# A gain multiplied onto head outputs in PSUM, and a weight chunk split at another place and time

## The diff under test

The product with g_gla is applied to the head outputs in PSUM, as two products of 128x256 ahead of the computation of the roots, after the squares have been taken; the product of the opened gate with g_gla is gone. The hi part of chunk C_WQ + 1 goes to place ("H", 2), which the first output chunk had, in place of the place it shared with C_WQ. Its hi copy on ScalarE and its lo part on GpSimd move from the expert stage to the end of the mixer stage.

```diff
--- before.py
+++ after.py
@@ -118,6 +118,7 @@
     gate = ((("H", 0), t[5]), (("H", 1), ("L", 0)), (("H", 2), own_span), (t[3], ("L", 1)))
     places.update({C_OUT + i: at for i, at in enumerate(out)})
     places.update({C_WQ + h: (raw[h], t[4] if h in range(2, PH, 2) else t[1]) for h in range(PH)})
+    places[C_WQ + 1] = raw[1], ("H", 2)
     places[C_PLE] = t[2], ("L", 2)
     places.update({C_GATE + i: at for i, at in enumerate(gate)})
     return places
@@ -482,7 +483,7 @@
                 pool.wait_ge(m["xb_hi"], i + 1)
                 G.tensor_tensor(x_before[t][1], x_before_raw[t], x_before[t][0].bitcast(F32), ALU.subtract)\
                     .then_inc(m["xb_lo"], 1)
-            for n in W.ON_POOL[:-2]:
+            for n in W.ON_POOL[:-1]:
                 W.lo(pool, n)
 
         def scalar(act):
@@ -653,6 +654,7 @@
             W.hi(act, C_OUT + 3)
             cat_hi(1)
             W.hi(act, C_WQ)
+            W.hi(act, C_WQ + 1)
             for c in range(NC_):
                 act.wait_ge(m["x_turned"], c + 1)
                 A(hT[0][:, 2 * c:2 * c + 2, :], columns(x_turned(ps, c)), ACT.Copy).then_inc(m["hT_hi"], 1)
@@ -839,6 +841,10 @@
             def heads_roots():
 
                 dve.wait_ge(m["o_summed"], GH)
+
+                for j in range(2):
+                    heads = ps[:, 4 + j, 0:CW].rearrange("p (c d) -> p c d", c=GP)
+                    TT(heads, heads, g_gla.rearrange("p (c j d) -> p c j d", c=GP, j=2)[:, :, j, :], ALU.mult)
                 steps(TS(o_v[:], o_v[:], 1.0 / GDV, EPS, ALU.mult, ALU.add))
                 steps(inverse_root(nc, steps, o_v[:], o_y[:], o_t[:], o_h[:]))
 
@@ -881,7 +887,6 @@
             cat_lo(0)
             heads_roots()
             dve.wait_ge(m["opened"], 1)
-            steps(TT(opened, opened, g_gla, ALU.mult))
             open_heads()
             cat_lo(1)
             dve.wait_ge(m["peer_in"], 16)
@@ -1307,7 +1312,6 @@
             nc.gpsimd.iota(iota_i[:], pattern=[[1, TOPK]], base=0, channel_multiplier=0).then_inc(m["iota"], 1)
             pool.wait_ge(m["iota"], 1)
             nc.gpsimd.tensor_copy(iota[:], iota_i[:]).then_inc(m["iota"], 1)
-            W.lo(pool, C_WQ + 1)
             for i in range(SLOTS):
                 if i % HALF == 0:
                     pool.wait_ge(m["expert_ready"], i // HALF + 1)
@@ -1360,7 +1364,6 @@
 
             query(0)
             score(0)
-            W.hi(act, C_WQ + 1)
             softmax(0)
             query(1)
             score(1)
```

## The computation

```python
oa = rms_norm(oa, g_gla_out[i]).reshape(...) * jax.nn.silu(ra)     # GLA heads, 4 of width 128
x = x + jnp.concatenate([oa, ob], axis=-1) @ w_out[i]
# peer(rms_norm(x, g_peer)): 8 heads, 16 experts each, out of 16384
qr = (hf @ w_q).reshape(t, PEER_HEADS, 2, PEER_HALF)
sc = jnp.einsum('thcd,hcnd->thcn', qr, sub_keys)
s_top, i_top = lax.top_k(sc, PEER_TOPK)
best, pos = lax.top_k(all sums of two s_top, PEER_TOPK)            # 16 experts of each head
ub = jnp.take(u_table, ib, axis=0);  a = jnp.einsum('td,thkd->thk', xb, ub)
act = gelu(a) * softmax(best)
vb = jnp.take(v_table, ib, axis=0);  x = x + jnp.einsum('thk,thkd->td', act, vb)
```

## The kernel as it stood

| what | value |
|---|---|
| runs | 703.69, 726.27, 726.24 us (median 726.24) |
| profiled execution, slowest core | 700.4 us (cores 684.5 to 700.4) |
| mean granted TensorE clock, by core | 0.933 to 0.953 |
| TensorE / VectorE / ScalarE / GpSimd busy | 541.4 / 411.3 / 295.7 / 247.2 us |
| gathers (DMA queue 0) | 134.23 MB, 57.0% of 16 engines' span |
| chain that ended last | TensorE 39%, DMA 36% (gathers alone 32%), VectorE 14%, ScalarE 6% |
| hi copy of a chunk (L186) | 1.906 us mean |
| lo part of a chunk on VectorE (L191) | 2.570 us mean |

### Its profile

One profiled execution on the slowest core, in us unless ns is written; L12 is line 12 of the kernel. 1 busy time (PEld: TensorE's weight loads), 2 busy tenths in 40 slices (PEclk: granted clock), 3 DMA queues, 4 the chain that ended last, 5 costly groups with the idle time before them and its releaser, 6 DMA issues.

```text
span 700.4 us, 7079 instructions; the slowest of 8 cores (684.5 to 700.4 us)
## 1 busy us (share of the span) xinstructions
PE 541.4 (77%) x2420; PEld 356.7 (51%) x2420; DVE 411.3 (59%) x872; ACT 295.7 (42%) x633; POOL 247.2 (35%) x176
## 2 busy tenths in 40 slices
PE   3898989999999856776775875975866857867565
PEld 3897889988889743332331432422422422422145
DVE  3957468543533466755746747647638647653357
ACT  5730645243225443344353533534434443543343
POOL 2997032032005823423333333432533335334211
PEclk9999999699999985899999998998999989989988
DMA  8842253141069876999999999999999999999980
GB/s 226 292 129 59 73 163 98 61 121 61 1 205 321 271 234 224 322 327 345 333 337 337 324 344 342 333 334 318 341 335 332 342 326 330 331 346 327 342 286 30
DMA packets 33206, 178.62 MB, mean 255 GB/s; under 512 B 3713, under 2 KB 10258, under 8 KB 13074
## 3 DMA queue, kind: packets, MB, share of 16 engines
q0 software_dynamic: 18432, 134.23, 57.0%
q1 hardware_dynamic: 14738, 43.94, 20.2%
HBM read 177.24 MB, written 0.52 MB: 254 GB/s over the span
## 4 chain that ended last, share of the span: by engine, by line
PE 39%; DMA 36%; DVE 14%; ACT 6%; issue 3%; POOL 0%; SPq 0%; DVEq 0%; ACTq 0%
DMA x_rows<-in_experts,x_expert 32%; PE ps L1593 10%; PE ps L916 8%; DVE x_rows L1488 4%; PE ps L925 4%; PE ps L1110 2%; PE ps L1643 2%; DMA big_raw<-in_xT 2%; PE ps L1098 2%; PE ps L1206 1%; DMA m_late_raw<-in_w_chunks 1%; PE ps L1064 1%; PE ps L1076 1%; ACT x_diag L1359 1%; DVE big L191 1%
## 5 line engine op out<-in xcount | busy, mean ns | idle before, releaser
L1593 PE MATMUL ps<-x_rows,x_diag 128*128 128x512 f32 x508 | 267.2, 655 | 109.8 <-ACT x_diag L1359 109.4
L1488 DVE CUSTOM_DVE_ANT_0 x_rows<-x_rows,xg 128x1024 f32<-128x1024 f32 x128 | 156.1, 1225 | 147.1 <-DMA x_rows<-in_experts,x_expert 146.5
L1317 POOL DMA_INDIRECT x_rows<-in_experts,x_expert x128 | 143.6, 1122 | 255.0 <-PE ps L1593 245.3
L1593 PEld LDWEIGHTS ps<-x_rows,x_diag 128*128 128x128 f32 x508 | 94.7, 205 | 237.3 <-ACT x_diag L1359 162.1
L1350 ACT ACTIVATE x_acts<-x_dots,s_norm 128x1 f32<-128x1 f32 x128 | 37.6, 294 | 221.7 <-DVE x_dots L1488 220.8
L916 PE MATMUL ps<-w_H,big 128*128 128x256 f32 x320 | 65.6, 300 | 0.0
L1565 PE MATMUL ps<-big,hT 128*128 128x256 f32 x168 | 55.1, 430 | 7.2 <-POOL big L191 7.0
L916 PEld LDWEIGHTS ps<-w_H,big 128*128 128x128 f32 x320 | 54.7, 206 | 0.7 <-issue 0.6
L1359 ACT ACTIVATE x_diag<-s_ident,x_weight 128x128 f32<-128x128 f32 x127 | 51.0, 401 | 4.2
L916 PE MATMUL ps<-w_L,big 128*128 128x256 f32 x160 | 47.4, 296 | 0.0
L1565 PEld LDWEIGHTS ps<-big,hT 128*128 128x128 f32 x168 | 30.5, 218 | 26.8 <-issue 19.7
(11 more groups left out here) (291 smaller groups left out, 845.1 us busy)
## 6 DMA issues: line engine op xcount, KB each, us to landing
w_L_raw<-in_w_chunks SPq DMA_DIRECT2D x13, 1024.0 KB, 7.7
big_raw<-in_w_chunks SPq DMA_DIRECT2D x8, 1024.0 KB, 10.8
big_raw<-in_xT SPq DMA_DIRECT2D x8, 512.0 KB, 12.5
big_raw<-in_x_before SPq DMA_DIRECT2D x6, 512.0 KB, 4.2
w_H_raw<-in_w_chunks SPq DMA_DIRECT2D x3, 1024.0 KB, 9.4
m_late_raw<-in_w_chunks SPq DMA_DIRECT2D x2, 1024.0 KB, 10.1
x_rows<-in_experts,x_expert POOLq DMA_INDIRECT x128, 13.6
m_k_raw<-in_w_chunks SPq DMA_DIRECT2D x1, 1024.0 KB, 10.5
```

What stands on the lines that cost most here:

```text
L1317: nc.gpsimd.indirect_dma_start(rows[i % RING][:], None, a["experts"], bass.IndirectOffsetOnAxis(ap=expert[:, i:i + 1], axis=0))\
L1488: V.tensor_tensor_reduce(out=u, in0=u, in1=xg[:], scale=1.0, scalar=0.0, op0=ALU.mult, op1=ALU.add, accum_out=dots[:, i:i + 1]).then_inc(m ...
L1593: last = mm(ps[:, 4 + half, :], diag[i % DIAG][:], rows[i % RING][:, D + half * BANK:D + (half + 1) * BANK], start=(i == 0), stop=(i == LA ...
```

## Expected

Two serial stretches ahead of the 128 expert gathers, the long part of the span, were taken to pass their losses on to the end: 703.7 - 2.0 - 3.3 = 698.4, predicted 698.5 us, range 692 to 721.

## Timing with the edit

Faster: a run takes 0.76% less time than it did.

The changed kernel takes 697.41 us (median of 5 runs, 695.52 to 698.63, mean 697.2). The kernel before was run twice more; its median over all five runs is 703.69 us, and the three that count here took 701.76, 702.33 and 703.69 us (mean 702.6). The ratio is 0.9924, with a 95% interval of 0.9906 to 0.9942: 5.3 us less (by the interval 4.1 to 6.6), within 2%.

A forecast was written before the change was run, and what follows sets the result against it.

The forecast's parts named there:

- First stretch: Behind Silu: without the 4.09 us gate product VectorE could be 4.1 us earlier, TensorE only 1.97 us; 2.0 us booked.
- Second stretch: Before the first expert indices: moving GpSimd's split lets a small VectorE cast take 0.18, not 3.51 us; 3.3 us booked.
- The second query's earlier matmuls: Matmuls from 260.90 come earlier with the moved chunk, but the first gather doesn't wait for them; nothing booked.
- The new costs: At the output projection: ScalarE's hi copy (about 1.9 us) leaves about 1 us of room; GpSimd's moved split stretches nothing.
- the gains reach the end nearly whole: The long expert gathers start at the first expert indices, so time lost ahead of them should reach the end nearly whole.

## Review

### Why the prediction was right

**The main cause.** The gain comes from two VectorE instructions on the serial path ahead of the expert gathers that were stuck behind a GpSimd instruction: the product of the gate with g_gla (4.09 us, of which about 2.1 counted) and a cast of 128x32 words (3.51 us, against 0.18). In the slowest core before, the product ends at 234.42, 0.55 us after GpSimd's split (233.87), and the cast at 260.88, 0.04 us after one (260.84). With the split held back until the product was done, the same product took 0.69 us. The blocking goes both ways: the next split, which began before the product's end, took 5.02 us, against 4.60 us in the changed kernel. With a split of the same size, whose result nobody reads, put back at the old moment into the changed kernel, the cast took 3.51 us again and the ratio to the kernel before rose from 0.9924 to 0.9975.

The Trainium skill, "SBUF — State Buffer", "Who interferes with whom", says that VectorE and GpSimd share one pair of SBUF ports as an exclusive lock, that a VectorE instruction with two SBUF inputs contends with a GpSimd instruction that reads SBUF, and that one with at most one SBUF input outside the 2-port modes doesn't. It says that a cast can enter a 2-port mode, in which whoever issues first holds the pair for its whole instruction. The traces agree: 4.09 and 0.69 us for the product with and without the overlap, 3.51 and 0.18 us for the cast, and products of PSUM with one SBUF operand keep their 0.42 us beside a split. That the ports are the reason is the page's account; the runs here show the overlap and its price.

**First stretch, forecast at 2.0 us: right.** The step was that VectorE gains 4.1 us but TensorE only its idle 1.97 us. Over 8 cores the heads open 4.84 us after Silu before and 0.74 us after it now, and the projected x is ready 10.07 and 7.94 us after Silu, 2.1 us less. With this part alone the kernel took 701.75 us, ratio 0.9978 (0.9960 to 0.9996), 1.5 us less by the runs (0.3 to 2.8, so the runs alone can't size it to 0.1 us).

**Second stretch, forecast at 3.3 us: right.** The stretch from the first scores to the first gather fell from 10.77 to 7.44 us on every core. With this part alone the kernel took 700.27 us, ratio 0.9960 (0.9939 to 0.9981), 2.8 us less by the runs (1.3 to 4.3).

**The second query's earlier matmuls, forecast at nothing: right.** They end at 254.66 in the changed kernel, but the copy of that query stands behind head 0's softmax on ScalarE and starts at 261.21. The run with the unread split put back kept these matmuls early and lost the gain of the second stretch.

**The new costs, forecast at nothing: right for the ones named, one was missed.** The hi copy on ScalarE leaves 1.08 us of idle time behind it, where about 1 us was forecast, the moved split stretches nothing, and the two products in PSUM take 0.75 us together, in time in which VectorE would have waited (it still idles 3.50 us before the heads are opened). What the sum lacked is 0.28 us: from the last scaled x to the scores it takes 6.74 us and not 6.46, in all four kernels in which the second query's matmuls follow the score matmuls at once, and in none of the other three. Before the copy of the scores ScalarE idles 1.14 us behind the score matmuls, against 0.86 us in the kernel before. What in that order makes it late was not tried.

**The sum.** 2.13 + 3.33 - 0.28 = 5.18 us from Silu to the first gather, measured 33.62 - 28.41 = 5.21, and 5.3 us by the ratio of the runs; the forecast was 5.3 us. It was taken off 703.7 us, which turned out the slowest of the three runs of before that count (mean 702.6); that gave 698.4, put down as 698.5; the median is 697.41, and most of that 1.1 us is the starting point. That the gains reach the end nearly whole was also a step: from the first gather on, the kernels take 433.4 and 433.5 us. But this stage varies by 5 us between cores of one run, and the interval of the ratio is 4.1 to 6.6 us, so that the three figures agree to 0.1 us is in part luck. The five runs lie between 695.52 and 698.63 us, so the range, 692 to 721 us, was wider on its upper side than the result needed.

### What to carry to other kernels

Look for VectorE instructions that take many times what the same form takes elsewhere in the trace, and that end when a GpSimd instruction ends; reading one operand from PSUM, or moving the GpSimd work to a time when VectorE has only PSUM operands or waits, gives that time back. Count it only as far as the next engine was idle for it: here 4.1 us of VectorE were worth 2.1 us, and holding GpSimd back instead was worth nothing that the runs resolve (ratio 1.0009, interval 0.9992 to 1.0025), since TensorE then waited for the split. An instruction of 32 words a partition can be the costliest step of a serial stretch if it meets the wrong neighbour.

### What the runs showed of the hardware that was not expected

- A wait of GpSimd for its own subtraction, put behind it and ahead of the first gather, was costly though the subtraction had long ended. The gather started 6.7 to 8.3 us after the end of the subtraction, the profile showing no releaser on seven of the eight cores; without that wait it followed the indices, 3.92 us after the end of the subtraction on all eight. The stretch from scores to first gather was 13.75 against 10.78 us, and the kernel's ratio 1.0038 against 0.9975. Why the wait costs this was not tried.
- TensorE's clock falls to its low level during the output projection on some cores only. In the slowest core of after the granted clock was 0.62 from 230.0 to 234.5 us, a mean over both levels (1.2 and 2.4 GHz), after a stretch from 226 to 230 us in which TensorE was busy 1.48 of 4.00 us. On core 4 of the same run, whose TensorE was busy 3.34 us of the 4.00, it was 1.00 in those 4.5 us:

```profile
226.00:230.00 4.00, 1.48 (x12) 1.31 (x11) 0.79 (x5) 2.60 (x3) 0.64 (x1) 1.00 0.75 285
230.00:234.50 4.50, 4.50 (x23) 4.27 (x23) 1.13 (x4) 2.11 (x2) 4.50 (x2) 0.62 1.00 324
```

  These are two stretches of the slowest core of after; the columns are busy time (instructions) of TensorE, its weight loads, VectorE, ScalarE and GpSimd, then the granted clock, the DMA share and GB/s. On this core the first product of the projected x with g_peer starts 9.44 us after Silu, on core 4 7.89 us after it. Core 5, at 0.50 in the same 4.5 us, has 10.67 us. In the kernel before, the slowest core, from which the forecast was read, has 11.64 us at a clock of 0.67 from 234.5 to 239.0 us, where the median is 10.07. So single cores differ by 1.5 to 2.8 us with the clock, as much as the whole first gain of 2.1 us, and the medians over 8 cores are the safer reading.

Task goal:
If a line of the records above holds the word "lost", show it.

Finished task:
- the gains reach the end nearly whole: The long expert gathers start at the first expert indices, so time lost ahead of them should reach the end nearly whole.
**The second query's earlier matmuls, forecast at nothing: right.** They end at 254.66 in the changed kernel, but the copy of that query stands behind head 0's softmax on ScalarE and starts at 261.21. The run with the unread split put back kept these matmuls early and lost the gain of the second stretch.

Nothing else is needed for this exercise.